Start of Records to process
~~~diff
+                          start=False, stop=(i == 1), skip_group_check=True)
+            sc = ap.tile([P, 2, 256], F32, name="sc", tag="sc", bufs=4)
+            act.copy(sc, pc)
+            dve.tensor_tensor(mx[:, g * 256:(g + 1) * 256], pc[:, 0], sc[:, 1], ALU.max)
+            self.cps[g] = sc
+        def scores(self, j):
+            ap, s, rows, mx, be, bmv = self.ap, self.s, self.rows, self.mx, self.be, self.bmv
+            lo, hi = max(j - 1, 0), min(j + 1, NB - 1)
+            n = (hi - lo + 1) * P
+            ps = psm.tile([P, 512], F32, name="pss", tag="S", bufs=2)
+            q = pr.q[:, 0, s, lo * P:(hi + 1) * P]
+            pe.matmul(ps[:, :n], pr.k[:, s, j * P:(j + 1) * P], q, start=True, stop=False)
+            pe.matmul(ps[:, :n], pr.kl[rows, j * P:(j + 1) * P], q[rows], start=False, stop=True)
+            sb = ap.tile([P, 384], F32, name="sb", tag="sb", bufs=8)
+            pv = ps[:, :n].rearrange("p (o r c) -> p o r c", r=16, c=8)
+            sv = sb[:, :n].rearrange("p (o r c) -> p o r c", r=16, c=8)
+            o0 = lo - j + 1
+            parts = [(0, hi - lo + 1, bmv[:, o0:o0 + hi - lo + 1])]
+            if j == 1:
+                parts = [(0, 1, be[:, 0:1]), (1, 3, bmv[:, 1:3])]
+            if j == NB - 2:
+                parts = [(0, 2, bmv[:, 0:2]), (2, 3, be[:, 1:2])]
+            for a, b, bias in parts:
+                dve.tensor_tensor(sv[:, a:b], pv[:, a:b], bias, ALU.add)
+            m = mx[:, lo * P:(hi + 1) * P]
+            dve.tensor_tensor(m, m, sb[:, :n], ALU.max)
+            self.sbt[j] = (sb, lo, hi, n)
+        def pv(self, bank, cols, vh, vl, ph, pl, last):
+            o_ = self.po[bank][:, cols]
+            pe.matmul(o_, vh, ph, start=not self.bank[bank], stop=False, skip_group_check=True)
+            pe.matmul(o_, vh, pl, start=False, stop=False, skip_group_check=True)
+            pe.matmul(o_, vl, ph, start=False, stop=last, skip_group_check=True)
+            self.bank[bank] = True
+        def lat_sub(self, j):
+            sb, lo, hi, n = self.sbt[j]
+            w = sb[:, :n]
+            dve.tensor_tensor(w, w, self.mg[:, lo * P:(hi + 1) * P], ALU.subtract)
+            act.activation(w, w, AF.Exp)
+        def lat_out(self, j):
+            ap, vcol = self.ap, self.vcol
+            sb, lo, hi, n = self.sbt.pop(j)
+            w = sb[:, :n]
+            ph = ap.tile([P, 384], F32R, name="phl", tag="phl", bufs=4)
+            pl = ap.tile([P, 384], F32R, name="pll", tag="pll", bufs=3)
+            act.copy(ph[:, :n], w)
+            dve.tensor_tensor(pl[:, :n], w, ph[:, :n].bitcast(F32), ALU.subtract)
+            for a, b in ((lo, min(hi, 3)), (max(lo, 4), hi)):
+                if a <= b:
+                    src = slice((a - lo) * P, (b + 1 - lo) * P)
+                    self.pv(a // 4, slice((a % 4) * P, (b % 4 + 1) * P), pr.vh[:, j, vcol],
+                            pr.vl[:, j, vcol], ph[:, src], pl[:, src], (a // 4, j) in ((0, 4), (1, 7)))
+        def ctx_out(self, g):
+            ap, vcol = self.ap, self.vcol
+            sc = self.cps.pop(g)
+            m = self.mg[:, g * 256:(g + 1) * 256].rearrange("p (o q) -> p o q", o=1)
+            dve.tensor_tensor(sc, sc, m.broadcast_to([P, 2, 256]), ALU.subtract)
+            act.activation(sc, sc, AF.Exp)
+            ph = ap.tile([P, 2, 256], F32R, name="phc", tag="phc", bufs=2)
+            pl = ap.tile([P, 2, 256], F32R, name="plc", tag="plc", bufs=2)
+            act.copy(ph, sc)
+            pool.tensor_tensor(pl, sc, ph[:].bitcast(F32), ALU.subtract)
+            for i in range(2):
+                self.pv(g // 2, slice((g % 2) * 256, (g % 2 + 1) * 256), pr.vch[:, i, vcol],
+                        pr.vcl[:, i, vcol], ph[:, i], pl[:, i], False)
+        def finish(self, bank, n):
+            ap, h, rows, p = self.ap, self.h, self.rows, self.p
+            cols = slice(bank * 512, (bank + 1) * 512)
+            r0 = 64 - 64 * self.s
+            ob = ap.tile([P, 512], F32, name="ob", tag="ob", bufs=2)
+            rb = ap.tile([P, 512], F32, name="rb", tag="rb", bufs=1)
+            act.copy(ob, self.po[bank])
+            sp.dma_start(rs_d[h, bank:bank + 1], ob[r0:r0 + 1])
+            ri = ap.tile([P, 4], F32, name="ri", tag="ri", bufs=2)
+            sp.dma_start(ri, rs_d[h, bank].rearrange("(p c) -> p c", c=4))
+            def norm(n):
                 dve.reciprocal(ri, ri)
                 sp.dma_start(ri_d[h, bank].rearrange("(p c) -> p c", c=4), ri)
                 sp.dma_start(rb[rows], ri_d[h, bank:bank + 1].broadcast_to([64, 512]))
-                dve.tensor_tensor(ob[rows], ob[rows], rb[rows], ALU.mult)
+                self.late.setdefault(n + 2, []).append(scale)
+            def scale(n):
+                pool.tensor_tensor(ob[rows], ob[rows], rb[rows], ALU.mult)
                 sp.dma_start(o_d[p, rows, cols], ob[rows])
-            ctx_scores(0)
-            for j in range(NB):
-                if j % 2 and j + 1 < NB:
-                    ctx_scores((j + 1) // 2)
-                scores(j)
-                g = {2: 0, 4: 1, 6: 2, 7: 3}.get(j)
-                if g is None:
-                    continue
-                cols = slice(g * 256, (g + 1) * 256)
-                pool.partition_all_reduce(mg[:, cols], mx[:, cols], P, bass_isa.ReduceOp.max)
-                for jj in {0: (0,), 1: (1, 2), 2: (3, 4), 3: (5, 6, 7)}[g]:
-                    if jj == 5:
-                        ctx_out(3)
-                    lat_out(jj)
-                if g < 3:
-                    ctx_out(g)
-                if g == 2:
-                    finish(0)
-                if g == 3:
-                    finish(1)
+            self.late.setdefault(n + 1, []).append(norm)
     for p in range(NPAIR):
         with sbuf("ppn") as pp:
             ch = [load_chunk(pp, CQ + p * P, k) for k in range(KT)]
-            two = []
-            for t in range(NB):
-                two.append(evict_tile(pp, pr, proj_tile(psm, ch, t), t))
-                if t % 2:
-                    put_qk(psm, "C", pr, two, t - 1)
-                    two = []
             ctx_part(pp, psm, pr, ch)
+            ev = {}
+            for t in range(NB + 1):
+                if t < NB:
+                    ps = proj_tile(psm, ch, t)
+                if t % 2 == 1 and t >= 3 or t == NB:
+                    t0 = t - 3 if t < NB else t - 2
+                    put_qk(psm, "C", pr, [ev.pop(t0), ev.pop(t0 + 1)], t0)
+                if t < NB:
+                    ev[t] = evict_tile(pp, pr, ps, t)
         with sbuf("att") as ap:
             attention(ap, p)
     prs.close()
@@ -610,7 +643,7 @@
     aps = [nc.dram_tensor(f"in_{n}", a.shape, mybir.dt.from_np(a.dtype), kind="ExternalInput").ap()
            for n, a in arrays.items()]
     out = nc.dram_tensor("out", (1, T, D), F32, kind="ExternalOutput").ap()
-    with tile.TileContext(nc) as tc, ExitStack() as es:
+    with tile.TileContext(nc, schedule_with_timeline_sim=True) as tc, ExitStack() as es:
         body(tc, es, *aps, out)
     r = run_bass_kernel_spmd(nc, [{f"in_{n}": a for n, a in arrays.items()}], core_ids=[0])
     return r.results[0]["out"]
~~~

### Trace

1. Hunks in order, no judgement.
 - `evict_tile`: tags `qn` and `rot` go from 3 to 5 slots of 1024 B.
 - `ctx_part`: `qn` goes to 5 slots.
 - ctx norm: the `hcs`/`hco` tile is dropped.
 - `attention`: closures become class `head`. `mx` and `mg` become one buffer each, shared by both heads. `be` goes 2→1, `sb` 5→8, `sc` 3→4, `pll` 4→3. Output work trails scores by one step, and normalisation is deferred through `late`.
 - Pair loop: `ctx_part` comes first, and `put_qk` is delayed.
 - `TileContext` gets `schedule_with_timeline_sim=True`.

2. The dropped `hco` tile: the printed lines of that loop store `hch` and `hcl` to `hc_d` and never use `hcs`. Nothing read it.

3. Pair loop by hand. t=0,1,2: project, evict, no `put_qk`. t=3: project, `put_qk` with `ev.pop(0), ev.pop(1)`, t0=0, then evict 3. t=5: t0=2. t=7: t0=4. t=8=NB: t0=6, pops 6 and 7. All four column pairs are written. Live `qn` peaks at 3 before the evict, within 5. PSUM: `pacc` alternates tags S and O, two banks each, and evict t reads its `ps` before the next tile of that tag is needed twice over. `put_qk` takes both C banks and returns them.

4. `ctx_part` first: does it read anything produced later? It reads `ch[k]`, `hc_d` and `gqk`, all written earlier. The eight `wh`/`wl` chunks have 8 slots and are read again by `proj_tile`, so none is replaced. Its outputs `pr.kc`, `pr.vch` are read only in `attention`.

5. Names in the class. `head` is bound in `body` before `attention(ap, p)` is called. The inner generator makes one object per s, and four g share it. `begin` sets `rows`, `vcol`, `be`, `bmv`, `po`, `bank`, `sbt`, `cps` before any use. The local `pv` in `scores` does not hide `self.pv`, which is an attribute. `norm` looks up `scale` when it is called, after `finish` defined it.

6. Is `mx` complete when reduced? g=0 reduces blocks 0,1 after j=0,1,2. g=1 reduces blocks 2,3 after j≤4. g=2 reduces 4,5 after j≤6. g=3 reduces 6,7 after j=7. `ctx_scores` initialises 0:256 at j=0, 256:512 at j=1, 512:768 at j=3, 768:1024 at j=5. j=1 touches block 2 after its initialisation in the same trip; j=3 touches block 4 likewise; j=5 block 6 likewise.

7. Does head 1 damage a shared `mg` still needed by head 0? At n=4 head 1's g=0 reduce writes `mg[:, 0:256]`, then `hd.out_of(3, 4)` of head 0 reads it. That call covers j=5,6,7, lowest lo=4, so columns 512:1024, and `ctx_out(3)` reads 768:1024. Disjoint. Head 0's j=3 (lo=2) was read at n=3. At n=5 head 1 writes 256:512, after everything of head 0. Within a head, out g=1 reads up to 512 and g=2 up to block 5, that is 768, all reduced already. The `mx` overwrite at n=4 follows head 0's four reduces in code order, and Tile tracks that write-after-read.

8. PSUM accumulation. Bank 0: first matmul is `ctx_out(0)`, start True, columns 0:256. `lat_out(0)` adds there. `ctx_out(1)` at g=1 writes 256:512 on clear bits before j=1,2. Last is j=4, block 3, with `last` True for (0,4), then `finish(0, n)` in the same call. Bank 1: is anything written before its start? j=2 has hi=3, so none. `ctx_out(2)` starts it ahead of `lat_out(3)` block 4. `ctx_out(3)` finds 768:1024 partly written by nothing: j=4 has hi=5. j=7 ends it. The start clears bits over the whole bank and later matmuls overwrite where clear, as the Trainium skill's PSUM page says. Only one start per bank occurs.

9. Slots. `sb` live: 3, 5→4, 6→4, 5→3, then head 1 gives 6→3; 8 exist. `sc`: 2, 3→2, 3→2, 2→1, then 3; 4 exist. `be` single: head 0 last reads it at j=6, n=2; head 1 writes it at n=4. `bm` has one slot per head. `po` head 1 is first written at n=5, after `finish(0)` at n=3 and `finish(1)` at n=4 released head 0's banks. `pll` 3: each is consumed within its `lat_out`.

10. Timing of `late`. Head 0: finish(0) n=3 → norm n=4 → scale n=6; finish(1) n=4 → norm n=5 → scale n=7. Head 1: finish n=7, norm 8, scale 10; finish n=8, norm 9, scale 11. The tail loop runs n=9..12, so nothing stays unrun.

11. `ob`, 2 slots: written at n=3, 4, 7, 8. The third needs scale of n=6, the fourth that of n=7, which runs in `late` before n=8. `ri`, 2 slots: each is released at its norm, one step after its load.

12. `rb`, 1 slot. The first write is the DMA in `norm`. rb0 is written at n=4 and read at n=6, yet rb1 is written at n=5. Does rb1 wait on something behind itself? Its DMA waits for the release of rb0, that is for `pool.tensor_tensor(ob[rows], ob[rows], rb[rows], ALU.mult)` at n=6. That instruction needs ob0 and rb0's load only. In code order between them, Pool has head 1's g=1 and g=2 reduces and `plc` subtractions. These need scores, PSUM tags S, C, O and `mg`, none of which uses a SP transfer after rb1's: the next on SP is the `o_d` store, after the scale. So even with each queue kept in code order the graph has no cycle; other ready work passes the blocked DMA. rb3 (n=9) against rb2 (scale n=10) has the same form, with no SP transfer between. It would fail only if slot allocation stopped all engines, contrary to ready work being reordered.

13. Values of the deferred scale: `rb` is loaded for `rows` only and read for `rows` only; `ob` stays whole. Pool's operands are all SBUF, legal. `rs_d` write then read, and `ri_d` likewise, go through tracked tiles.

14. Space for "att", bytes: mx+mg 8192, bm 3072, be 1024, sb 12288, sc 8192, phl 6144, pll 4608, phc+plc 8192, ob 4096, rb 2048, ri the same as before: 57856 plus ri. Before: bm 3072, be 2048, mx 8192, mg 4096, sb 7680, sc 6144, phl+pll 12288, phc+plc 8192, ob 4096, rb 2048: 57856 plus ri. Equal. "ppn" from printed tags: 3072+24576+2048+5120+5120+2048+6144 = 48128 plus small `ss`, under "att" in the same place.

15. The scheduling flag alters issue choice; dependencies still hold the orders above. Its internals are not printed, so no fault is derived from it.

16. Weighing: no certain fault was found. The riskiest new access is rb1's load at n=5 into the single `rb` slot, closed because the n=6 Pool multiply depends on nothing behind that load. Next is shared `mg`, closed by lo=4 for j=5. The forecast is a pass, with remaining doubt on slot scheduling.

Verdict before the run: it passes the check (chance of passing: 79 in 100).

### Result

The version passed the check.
End of Records to process
Among the lines of the material, find those that hold the word "stays" and copy them.

* Reply
10. Timing of `late`. Head 0: finish(0) n=3 → norm n=4 → scale n=6; finish(1) n=4 → norm n=5 → scale n=7. Head 1: finish n=7, norm 8, scale 10; finish n=8, norm 9, scale 11. The tail loop runs n=9..12, so nothing stays unrun.
13. Values of the deferred scale: `rb` is loaded for `rows` only and read for `rows` only; `ob` stays whole. Pool's operands are all SBUF, legal. `rs_d` write then read, and `ri_d` likewise, go through tracked tiles.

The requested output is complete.